EXERCISE BRIEF | Please work out how many lines below contain the word "cols", and reply with only that number.

Saved entries
------------------------------------------------

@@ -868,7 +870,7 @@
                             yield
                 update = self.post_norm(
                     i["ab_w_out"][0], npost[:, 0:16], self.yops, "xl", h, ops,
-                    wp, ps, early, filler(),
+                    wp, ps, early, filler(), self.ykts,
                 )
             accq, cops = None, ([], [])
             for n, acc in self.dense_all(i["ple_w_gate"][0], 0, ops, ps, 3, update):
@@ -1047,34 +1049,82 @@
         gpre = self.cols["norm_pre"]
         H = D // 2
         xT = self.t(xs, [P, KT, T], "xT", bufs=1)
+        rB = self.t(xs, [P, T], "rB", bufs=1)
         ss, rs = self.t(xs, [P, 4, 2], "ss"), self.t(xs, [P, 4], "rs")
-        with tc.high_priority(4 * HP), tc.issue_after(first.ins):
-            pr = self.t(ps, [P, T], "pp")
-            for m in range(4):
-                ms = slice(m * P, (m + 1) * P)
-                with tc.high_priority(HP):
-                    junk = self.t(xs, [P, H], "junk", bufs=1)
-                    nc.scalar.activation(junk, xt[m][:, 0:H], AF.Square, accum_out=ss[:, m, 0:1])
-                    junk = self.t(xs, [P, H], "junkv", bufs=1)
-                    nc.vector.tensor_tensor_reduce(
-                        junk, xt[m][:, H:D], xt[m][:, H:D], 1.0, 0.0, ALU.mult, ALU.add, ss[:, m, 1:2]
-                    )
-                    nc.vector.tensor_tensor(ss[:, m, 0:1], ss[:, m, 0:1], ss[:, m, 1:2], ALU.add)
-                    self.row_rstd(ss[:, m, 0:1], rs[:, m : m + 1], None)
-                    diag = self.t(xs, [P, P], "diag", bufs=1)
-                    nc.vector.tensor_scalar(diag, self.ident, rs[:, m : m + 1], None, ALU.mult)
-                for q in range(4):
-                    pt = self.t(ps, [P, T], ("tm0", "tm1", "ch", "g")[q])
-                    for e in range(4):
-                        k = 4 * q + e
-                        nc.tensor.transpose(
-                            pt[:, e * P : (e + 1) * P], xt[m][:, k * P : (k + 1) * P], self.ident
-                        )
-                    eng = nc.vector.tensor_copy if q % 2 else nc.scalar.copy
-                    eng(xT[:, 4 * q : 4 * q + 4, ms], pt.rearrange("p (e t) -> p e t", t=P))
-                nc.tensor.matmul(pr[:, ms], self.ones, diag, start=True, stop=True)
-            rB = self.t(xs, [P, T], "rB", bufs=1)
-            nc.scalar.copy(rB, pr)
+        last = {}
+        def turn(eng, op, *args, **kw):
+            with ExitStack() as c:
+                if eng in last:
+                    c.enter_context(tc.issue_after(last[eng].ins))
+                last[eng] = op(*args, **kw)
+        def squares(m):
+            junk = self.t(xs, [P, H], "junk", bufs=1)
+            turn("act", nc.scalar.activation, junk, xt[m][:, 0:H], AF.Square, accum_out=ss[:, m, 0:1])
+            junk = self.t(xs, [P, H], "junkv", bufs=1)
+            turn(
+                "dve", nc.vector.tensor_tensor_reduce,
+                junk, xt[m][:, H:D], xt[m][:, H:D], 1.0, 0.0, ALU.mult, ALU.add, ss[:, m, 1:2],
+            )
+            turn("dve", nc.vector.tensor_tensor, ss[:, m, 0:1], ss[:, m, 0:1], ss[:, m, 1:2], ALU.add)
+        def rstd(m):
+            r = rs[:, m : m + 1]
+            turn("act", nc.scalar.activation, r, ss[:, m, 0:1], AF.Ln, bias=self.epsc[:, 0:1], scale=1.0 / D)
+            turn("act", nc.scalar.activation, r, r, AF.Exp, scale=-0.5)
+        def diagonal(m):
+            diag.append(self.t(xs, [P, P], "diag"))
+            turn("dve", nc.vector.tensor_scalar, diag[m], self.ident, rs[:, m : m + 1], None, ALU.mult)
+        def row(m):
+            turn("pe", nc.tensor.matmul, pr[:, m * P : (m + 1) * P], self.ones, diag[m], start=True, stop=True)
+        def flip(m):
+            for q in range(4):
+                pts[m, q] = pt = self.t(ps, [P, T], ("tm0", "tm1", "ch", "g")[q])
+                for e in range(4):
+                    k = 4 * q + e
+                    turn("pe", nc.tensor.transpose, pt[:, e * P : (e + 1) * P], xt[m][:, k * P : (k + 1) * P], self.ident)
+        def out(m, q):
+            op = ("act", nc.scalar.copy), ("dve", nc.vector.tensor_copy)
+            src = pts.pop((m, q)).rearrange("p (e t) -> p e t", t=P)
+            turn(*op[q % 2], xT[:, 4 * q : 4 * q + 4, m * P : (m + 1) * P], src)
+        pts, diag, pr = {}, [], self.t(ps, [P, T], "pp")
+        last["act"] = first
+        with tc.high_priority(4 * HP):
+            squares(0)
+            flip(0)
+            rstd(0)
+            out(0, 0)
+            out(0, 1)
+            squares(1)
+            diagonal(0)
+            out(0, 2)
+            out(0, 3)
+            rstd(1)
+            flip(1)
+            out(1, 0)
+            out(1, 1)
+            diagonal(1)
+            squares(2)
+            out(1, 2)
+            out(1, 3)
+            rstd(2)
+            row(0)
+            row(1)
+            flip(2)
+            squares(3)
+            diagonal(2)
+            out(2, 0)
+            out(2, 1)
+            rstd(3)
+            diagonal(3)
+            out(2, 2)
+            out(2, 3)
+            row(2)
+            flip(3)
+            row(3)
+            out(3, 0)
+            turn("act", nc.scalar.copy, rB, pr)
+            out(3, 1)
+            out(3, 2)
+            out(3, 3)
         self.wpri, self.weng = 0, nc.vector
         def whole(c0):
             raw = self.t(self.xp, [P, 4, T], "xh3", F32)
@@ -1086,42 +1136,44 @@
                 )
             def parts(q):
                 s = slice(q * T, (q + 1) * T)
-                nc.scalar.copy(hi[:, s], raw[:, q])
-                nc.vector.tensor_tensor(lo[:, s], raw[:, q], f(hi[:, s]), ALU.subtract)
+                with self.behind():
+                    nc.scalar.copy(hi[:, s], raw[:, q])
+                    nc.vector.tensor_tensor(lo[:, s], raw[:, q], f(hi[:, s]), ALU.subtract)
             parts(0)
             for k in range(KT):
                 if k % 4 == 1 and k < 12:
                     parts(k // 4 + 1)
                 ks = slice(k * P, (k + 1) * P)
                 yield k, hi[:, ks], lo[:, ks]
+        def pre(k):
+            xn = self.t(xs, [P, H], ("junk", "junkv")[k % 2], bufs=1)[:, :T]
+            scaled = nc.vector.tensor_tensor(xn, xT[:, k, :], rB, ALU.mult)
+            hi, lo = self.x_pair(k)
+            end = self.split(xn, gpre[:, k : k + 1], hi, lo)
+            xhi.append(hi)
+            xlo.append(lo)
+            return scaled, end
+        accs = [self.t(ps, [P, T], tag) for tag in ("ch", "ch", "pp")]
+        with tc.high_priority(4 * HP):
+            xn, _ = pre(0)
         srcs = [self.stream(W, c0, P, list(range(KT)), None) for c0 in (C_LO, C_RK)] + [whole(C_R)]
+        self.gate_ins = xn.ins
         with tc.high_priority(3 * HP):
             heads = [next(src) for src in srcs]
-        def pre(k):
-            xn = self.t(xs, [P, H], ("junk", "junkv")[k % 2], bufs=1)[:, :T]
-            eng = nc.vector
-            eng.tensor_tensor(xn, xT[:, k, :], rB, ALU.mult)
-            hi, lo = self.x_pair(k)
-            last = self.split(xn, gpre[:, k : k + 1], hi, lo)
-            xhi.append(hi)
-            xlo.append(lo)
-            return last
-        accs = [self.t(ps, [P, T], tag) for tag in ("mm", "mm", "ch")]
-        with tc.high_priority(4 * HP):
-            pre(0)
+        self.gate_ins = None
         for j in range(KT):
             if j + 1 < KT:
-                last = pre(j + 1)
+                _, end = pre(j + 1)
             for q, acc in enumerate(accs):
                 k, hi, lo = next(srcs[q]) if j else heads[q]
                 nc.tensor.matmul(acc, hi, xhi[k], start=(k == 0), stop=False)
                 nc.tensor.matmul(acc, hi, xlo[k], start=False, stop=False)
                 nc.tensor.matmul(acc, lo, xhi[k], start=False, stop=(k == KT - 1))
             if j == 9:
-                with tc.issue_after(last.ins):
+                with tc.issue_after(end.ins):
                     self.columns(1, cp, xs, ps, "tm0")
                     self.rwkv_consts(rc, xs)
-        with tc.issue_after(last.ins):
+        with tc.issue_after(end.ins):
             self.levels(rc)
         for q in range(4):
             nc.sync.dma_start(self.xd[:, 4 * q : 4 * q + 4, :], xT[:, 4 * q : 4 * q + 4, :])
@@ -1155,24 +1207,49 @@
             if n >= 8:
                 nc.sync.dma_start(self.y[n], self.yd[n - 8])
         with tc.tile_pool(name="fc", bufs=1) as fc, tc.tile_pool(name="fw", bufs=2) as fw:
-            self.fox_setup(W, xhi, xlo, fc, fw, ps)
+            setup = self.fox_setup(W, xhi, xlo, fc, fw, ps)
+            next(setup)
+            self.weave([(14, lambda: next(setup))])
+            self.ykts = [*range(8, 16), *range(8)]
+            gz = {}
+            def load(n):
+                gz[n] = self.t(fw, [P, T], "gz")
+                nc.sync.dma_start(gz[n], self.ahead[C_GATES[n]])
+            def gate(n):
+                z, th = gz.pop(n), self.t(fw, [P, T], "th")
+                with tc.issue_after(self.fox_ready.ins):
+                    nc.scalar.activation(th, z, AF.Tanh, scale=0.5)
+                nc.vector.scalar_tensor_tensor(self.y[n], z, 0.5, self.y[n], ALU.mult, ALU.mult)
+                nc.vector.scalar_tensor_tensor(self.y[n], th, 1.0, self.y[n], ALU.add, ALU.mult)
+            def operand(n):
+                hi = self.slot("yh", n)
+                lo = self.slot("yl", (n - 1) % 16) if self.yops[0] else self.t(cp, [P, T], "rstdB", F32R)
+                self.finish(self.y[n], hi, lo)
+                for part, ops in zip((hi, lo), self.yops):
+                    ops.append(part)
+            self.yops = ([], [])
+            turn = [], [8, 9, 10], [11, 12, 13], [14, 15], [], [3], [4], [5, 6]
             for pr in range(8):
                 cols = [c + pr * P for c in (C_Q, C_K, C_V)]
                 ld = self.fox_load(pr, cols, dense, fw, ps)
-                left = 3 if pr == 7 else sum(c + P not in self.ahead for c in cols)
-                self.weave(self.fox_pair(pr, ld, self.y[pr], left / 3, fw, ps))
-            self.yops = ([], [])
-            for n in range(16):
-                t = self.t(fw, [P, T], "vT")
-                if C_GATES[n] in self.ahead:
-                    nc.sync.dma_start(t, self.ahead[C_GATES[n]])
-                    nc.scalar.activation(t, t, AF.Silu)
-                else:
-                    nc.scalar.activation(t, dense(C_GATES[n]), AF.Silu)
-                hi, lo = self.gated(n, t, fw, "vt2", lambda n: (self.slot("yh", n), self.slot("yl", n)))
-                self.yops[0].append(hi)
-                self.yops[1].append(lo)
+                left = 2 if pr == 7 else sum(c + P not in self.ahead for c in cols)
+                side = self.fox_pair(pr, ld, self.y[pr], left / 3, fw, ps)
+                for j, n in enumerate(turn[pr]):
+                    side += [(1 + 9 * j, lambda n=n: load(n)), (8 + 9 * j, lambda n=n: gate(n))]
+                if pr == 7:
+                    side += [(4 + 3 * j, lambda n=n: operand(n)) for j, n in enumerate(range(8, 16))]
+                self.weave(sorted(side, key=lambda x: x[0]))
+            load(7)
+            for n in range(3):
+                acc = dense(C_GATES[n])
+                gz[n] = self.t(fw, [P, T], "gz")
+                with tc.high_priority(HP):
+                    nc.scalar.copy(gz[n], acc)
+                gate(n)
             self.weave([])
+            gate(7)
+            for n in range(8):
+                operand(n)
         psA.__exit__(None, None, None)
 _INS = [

------------------------------------------------

EXPECTED ANSWER | 5